§ Supplied data:
========================================

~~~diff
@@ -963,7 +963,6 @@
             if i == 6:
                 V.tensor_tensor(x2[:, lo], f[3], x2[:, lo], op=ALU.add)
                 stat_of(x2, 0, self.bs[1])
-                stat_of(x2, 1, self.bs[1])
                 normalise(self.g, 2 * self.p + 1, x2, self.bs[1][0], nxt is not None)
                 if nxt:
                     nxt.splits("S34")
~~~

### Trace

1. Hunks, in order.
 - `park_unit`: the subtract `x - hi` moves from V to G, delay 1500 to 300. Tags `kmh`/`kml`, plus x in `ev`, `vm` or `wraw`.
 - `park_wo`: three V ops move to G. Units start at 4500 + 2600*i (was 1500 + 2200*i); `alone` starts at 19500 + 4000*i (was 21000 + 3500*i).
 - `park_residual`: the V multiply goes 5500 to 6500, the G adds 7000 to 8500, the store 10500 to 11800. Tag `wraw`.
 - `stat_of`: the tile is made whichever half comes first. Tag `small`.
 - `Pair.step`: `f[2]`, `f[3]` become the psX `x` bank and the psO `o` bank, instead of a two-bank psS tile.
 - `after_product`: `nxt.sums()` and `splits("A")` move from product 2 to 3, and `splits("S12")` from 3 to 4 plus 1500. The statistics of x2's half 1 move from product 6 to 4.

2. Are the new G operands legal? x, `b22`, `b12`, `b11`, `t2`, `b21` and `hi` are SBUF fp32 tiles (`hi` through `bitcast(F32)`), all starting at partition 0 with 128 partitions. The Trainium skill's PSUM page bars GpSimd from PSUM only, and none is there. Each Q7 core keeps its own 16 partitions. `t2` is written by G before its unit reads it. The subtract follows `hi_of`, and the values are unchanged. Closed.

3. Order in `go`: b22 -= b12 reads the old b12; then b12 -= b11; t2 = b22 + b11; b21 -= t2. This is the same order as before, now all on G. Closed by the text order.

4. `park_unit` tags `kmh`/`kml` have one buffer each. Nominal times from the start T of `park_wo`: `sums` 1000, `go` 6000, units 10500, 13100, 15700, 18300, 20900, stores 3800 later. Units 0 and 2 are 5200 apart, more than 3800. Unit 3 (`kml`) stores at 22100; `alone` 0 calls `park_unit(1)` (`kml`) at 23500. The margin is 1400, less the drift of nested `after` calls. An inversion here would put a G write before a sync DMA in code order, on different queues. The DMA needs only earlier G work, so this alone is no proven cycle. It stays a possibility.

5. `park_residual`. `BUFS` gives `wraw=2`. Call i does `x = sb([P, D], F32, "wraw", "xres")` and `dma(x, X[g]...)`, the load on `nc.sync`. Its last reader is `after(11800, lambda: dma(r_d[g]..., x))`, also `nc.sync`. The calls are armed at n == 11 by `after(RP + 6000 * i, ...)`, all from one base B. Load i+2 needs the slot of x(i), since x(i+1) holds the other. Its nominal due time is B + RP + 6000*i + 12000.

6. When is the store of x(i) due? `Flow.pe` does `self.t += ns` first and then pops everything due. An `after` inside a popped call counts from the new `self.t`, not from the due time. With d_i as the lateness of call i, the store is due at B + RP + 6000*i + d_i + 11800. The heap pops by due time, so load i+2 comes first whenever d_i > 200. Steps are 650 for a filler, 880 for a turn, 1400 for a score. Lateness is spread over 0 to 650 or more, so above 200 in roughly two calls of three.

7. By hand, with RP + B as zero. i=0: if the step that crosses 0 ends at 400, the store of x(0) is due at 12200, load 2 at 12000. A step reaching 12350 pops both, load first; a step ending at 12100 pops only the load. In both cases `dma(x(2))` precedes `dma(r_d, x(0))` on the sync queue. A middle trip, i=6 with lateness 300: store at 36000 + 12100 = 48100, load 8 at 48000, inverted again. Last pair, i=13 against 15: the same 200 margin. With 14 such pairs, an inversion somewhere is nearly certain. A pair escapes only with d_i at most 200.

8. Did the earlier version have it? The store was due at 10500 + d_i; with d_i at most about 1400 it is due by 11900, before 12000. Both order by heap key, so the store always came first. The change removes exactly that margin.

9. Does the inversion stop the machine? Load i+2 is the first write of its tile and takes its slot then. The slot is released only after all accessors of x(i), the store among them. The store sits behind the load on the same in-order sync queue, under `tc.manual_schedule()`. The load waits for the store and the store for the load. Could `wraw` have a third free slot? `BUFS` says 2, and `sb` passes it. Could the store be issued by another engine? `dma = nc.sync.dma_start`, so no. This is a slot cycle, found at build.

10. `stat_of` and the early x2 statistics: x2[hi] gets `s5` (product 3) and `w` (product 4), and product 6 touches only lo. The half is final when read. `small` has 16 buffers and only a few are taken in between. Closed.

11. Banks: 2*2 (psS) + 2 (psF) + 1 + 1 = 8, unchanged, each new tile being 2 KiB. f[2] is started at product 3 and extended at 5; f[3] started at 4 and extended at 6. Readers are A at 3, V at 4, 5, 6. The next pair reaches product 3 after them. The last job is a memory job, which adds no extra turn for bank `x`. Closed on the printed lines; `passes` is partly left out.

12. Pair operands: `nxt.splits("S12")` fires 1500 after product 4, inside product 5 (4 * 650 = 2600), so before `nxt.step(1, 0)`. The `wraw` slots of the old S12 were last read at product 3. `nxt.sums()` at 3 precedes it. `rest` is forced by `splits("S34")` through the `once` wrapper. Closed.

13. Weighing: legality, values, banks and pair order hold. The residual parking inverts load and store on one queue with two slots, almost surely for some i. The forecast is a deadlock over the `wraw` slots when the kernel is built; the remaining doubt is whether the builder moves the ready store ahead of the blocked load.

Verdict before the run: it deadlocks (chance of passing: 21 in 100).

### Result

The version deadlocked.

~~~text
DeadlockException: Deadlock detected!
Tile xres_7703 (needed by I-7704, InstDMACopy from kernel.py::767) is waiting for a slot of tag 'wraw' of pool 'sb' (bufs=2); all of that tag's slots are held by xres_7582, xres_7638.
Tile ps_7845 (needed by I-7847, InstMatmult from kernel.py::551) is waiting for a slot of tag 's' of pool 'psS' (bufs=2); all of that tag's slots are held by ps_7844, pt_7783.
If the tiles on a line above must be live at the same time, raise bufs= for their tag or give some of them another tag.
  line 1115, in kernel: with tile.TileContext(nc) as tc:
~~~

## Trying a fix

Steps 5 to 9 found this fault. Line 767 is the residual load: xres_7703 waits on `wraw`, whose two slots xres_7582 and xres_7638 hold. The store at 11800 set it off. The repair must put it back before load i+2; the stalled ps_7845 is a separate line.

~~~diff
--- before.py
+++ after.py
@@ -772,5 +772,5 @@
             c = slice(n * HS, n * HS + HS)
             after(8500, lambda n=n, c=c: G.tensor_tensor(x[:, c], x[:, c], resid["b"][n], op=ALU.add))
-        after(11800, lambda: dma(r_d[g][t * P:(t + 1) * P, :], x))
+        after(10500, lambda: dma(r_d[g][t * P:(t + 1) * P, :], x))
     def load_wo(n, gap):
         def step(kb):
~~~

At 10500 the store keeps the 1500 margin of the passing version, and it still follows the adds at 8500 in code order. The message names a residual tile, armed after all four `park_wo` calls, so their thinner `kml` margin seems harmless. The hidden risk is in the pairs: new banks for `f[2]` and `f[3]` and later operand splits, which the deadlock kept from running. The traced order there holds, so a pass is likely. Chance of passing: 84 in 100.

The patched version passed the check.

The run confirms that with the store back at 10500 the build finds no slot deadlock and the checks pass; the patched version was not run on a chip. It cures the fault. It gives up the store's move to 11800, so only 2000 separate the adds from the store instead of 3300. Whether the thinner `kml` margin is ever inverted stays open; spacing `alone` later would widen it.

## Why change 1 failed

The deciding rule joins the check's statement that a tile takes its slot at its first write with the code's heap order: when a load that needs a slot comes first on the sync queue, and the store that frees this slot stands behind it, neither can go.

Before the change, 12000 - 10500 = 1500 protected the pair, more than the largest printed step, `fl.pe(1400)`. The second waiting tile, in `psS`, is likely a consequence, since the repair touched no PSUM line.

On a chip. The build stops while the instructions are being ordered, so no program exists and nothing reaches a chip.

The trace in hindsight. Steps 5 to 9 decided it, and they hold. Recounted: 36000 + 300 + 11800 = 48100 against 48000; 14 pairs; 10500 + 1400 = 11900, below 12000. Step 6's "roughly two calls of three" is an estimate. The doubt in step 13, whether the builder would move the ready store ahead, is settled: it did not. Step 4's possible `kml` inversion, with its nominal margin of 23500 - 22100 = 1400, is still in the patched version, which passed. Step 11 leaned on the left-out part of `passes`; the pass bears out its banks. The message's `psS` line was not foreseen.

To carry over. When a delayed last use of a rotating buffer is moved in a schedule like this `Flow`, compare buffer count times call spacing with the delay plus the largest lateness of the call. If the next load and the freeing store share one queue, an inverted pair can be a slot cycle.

========================================

§ Exercise objective: Using the material above, report each line where "product" occurs.

§ Worked solution:
 - `after_product`: `nxt.sums()` and `splits("A")` move from product 2 to 3, and `splits("S12")` from 3 to 4 plus 1500. The statistics of x2's half 1 move from product 6 to 4.
10. `stat_of` and the early x2 statistics: x2[hi] gets `s5` (product 3) and `w` (product 4), and product 6 touches only lo. The half is final when read. `small` has 16 buffers and only a few are taken in between. Closed.
11. Banks: 2*2 (psS) + 2 (psF) + 1 + 1 = 8, unchanged, each new tile being 2 KiB. f[2] is started at product 3 and extended at 5; f[3] started at 4 and extended at 6. Readers are A at 3, V at 4, 5, 6. The next pair reaches product 3 after them. The last job is a memory job, which adds no extra turn for bank `x`. Closed on the printed lines; `passes` is partly left out.
12. Pair operands: `nxt.splits("S12")` fires 1500 after product 4, inside product 5 (4 * 650 = 2600), so before `nxt.step(1, 0)`. The `wraw` slots of the old S12 were last read at product 3. `nxt.sums()` at 3 precedes it. `rest` is forced by `splits("S34")` through the `once` wrapper. Closed.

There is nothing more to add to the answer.